INPUT DATA Start Marker

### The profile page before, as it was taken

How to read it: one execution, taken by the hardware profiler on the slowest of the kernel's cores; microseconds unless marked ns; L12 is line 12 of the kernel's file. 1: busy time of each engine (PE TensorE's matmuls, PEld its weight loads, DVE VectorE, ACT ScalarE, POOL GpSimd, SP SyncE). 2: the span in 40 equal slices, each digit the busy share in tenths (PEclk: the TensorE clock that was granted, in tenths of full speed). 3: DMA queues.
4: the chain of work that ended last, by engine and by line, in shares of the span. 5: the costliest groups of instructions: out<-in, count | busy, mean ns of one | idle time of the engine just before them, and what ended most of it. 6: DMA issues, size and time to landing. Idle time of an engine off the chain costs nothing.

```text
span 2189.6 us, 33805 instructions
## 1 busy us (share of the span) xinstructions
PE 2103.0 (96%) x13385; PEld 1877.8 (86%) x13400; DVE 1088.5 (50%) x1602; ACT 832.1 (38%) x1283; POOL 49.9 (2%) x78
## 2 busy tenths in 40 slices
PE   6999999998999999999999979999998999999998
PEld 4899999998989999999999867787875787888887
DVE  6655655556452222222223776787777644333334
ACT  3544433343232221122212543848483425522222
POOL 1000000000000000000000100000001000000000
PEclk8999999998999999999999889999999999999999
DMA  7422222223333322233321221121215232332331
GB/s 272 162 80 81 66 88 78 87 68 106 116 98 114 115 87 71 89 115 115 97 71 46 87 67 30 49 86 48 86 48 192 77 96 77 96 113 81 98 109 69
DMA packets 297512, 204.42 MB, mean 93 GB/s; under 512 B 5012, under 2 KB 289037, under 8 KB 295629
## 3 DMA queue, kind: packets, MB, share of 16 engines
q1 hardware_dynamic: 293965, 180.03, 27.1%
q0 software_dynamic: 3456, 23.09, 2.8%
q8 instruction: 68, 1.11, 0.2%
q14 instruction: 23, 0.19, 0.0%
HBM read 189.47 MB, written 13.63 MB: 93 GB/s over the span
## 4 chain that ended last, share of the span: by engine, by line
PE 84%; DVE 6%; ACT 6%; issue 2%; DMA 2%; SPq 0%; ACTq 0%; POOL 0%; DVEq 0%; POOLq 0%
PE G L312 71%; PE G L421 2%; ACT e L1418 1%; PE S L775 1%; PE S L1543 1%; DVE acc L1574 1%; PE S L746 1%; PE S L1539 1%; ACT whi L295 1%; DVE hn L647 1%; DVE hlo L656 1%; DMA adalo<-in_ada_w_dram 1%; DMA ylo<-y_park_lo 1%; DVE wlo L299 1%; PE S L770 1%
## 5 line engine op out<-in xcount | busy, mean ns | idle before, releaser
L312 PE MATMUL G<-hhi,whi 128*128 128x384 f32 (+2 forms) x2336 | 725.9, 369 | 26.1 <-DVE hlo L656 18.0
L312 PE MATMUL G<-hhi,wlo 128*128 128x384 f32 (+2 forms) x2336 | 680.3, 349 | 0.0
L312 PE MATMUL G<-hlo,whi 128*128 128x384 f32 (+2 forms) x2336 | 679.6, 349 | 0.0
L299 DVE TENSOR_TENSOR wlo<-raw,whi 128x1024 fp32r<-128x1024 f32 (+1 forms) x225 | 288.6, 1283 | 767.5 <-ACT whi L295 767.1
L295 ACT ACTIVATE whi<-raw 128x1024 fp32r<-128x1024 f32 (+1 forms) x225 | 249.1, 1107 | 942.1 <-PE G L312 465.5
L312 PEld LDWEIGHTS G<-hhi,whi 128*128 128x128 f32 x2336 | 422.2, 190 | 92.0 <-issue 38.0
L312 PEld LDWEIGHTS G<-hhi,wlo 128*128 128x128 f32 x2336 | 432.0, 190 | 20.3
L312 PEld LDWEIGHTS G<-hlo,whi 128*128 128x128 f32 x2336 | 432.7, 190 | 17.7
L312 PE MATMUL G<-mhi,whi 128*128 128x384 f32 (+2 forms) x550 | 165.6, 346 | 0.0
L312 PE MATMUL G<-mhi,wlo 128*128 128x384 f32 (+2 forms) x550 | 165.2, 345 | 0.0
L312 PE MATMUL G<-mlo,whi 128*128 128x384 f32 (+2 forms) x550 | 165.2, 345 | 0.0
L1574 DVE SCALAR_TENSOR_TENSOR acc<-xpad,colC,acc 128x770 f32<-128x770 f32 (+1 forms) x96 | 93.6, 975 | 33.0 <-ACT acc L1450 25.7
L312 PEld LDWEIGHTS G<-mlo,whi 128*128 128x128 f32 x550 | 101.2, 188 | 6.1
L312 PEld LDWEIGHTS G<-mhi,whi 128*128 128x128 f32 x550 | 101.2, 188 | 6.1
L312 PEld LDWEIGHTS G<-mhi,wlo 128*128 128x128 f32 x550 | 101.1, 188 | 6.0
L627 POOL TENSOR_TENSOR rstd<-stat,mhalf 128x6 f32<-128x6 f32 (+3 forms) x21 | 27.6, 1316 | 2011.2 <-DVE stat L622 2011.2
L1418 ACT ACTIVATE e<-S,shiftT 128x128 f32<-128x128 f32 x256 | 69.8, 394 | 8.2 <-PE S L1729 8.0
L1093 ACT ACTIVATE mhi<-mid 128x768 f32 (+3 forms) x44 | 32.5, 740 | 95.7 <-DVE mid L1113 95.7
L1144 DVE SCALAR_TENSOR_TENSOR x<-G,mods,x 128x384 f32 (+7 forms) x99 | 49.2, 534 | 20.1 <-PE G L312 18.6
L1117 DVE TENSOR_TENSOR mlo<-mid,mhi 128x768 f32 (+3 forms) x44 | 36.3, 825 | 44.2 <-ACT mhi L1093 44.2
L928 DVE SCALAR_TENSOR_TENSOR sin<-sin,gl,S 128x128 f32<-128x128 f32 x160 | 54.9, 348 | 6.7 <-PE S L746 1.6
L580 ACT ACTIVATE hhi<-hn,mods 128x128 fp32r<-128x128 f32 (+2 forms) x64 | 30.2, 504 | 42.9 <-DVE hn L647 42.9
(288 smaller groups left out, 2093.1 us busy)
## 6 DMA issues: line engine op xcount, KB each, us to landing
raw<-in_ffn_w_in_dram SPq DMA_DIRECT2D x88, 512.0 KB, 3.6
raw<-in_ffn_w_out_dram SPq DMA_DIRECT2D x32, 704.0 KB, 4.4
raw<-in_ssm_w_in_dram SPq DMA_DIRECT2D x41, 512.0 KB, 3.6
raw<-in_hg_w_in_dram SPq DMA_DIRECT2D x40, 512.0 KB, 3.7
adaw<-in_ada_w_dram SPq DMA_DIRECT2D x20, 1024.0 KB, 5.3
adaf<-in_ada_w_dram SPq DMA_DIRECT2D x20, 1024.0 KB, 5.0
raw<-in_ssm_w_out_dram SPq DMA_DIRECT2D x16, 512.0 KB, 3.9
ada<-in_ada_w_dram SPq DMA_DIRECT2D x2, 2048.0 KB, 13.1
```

INPUT DATA End Marker

— YOUR GOAL —
Find the lines in the material above that include the string "time", and state how many there are without any other text.

— RESPONSE AREA —
2